• Work task
Give back the full listing that follows exactly as it reads.

⟨

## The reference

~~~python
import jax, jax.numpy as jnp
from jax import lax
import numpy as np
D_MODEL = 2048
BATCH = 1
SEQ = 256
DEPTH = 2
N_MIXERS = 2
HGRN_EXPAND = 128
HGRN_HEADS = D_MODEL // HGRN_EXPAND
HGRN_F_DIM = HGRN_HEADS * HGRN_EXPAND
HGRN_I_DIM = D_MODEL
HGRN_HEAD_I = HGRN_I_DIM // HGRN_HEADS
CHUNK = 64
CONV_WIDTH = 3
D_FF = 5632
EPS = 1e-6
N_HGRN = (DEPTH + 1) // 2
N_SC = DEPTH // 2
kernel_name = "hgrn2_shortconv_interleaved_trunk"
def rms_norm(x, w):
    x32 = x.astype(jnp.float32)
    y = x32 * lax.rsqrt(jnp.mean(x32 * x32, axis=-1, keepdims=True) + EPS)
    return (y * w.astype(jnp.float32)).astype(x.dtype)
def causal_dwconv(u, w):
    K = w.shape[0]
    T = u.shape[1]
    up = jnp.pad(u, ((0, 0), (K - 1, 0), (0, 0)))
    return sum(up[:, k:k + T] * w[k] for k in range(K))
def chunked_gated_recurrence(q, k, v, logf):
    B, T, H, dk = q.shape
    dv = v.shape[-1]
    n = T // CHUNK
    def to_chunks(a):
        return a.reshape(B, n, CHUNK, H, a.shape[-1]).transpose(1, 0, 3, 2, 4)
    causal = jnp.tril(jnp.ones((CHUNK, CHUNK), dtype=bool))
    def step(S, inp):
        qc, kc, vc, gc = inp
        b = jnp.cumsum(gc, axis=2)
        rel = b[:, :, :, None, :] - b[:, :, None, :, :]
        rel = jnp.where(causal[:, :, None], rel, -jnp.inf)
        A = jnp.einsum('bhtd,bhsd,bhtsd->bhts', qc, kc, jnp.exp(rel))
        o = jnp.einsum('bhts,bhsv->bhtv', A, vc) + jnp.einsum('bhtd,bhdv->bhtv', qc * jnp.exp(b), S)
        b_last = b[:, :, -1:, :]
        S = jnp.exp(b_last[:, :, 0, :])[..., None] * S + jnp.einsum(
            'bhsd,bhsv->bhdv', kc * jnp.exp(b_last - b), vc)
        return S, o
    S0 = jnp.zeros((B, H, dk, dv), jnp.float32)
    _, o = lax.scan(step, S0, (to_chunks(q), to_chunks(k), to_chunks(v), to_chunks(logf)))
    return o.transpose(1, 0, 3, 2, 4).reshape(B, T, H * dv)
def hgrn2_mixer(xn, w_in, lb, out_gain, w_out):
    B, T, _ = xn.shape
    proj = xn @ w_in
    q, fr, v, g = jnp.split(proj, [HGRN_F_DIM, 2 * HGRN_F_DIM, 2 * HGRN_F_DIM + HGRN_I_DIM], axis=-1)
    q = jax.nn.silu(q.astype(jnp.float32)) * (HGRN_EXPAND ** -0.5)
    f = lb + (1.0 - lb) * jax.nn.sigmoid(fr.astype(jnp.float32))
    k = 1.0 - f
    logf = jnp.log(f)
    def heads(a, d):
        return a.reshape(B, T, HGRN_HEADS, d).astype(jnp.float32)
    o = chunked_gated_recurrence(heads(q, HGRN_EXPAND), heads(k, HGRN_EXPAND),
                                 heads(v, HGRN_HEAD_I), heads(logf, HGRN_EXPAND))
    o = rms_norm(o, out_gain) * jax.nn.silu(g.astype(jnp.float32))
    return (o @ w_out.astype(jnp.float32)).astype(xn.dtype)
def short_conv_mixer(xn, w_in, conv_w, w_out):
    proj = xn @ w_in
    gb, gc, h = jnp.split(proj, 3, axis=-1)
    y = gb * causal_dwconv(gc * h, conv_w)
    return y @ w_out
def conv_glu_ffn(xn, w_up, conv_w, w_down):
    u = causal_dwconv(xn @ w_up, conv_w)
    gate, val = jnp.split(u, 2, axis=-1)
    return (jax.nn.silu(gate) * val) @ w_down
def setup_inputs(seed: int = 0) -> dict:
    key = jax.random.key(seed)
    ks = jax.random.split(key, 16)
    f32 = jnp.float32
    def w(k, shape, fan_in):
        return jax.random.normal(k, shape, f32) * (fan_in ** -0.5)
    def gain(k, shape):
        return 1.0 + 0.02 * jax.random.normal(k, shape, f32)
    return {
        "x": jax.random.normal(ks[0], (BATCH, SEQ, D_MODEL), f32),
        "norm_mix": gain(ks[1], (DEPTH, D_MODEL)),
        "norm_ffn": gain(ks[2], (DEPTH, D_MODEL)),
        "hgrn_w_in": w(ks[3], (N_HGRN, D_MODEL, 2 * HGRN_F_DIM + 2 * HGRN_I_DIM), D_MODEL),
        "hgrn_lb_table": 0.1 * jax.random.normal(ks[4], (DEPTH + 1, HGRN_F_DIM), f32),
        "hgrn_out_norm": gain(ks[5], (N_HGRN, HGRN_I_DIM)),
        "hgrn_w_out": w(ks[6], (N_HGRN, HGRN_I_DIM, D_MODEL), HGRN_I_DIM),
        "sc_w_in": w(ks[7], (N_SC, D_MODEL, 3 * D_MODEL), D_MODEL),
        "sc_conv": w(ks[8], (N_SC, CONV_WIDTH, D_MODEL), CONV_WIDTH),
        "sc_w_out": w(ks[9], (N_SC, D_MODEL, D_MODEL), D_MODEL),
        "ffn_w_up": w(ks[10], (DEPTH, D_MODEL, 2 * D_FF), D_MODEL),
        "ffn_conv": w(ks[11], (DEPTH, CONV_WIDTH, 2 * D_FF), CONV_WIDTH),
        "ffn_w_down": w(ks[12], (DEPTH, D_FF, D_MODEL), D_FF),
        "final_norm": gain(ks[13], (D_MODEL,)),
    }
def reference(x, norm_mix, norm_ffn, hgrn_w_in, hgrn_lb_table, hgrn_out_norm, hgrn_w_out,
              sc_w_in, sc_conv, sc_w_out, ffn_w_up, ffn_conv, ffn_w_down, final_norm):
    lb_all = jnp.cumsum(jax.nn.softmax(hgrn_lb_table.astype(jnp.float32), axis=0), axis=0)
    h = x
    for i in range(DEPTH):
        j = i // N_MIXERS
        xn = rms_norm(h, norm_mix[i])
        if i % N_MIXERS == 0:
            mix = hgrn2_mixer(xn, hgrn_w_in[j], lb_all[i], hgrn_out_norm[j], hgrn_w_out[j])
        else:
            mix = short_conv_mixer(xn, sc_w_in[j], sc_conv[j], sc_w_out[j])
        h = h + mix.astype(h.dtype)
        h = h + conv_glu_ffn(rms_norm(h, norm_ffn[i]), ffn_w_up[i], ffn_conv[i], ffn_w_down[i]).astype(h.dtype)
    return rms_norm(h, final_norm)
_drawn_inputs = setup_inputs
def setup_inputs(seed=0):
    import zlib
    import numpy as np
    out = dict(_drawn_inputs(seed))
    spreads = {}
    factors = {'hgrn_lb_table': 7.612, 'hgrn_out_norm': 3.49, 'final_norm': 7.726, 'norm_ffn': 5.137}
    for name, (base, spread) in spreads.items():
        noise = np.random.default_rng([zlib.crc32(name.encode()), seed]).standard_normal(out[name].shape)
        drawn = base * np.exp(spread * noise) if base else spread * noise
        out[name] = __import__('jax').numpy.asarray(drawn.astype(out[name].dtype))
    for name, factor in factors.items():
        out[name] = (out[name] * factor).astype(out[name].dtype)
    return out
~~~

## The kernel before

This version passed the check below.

⟩

• Answer area
## The reference

~~~python
import jax, jax.numpy as jnp
from jax import lax
import numpy as np
D_MODEL = 2048
BATCH = 1
SEQ = 256
DEPTH = 2
N_MIXERS = 2
HGRN_EXPAND = 128
HGRN_HEADS = D_MODEL // HGRN_EXPAND
HGRN_F_DIM = HGRN_HEADS * HGRN_EXPAND
HGRN_I_DIM = D_MODEL
HGRN_HEAD_I = HGRN_I_DIM // HGRN_HEADS
CHUNK = 64
CONV_WIDTH = 3
D_FF = 5632
EPS = 1e-6
N_HGRN = (DEPTH + 1) // 2
N_SC = DEPTH // 2
kernel_name = "hgrn2_shortconv_interleaved_trunk"
def rms_norm(x, w):
    x32 = x.astype(jnp.float32)
    y = x32 * lax.rsqrt(jnp.mean(x32 * x32, axis=-1, keepdims=True) + EPS)
    return (y * w.astype(jnp.float32)).astype(x.dtype)
def causal_dwconv(u, w):
    K = w.shape[0]
    T = u.shape[1]
    up = jnp.pad(u, ((0, 0), (K - 1, 0), (0, 0)))
    return sum(up[:, k:k + T] * w[k] for k in range(K))
def chunked_gated_recurrence(q, k, v, logf):
    B, T, H, dk = q.shape
    dv = v.shape[-1]
    n = T // CHUNK
    def to_chunks(a):
        return a.reshape(B, n, CHUNK, H, a.shape[-1]).transpose(1, 0, 3, 2, 4)
    causal = jnp.tril(jnp.ones((CHUNK, CHUNK), dtype=bool))
    def step(S, inp):
        qc, kc, vc, gc = inp
        b = jnp.cumsum(gc, axis=2)
        rel = b[:, :, :, None, :] - b[:, :, None, :, :]
        rel = jnp.where(causal[:, :, None], rel, -jnp.inf)
        A = jnp.einsum('bhtd,bhsd,bhtsd->bhts', qc, kc, jnp.exp(rel))
        o = jnp.einsum('bhts,bhsv->bhtv', A, vc) + jnp.einsum('bhtd,bhdv->bhtv', qc * jnp.exp(b), S)
        b_last = b[:, :, -1:, :]
        S = jnp.exp(b_last[:, :, 0, :])[..., None] * S + jnp.einsum(
            'bhsd,bhsv->bhdv', kc * jnp.exp(b_last - b), vc)
        return S, o
    S0 = jnp.zeros((B, H, dk, dv), jnp.float32)
    _, o = lax.scan(step, S0, (to_chunks(q), to_chunks(k), to_chunks(v), to_chunks(logf)))
    return o.transpose(1, 0, 3, 2, 4).reshape(B, T, H * dv)
def hgrn2_mixer(xn, w_in, lb, out_gain, w_out):
    B, T, _ = xn.shape
    proj = xn @ w_in
    q, fr, v, g = jnp.split(proj, [HGRN_F_DIM, 2 * HGRN_F_DIM, 2 * HGRN_F_DIM + HGRN_I_DIM], axis=-1)
    q = jax.nn.silu(q.astype(jnp.float32)) * (HGRN_EXPAND ** -0.5)
    f = lb + (1.0 - lb) * jax.nn.sigmoid(fr.astype(jnp.float32))
    k = 1.0 - f
    logf = jnp.log(f)
    def heads(a, d):
        return a.reshape(B, T, HGRN_HEADS, d).astype(jnp.float32)
    o = chunked_gated_recurrence(heads(q, HGRN_EXPAND), heads(k, HGRN_EXPAND),
                                 heads(v, HGRN_HEAD_I), heads(logf, HGRN_EXPAND))
    o = rms_norm(o, out_gain) * jax.nn.silu(g.astype(jnp.float32))
    return (o @ w_out.astype(jnp.float32)).astype(xn.dtype)
def short_conv_mixer(xn, w_in, conv_w, w_out):
    proj = xn @ w_in
    gb, gc, h = jnp.split(proj, 3, axis=-1)
    y = gb * causal_dwconv(gc * h, conv_w)
    return y @ w_out
def conv_glu_ffn(xn, w_up, conv_w, w_down):
    u = causal_dwconv(xn @ w_up, conv_w)
    gate, val = jnp.split(u, 2, axis=-1)
    return (jax.nn.silu(gate) * val) @ w_down
def setup_inputs(seed: int = 0) -> dict:
    key = jax.random.key(seed)
    ks = jax.random.split(key, 16)
    f32 = jnp.float32
    def w(k, shape, fan_in):
        return jax.random.normal(k, shape, f32) * (fan_in ** -0.5)
    def gain(k, shape):
        return 1.0 + 0.02 * jax.random.normal(k, shape, f32)
    return {
        "x": jax.random.normal(ks[0], (BATCH, SEQ, D_MODEL), f32),
        "norm_mix": gain(ks[1], (DEPTH, D_MODEL)),
        "norm_ffn": gain(ks[2], (DEPTH, D_MODEL)),
        "hgrn_w_in": w(ks[3], (N_HGRN, D_MODEL, 2 * HGRN_F_DIM + 2 * HGRN_I_DIM), D_MODEL),
        "hgrn_lb_table": 0.1 * jax.random.normal(ks[4], (DEPTH + 1, HGRN_F_DIM), f32),
        "hgrn_out_norm": gain(ks[5], (N_HGRN, HGRN_I_DIM)),
        "hgrn_w_out": w(ks[6], (N_HGRN, HGRN_I_DIM, D_MODEL), HGRN_I_DIM),
        "sc_w_in": w(ks[7], (N_SC, D_MODEL, 3 * D_MODEL), D_MODEL),
        "sc_conv": w(ks[8], (N_SC, CONV_WIDTH, D_MODEL), CONV_WIDTH),
        "sc_w_out": w(ks[9], (N_SC, D_MODEL, D_MODEL), D_MODEL),
        "ffn_w_up": w(ks[10], (DEPTH, D_MODEL, 2 * D_FF), D_MODEL),
        "ffn_conv": w(ks[11], (DEPTH, CONV_WIDTH, 2 * D_FF), CONV_WIDTH),
        "ffn_w_down": w(ks[12], (DEPTH, D_FF, D_MODEL), D_FF),
        "final_norm": gain(ks[13], (D_MODEL,)),
    }
def reference(x, norm_mix, norm_ffn, hgrn_w_in, hgrn_lb_table, hgrn_out_norm, hgrn_w_out,
              sc_w_in, sc_conv, sc_w_out, ffn_w_up, ffn_conv, ffn_w_down, final_norm):
    lb_all = jnp.cumsum(jax.nn.softmax(hgrn_lb_table.astype(jnp.float32), axis=0), axis=0)
    h = x
    for i in range(DEPTH):
        j = i // N_MIXERS
        xn = rms_norm(h, norm_mix[i])
        if i % N_MIXERS == 0:
            mix = hgrn2_mixer(xn, hgrn_w_in[j], lb_all[i], hgrn_out_norm[j], hgrn_w_out[j])
        else:
            mix = short_conv_mixer(xn, sc_w_in[j], sc_conv[j], sc_w_out[j])
        h = h + mix.astype(h.dtype)
        h = h + conv_glu_ffn(rms_norm(h, norm_ffn[i]), ffn_w_up[i], ffn_conv[i], ffn_w_down[i]).astype(h.dtype)
    return rms_norm(h, final_norm)
_drawn_inputs = setup_inputs
def setup_inputs(seed=0):
    import zlib
    import numpy as np
    out = dict(_drawn_inputs(seed))
    spreads = {}
    factors = {'hgrn_lb_table': 7.612, 'hgrn_out_norm': 3.49, 'final_norm': 7.726, 'norm_ffn': 5.137}
    for name, (base, spread) in spreads.items():
        noise = np.random.default_rng([zlib.crc32(name.encode()), seed]).standard_normal(out[name].shape)
        drawn = base * np.exp(spread * noise) if base else spread * noise
        out[name] = __import__('jax').numpy.asarray(drawn.astype(out[name].dtype))
    for name, factor in factors.items():
        out[name] = (out[name] * factor).astype(out[name].dtype)
    return out
~~~

## The kernel before

This version passed the check below.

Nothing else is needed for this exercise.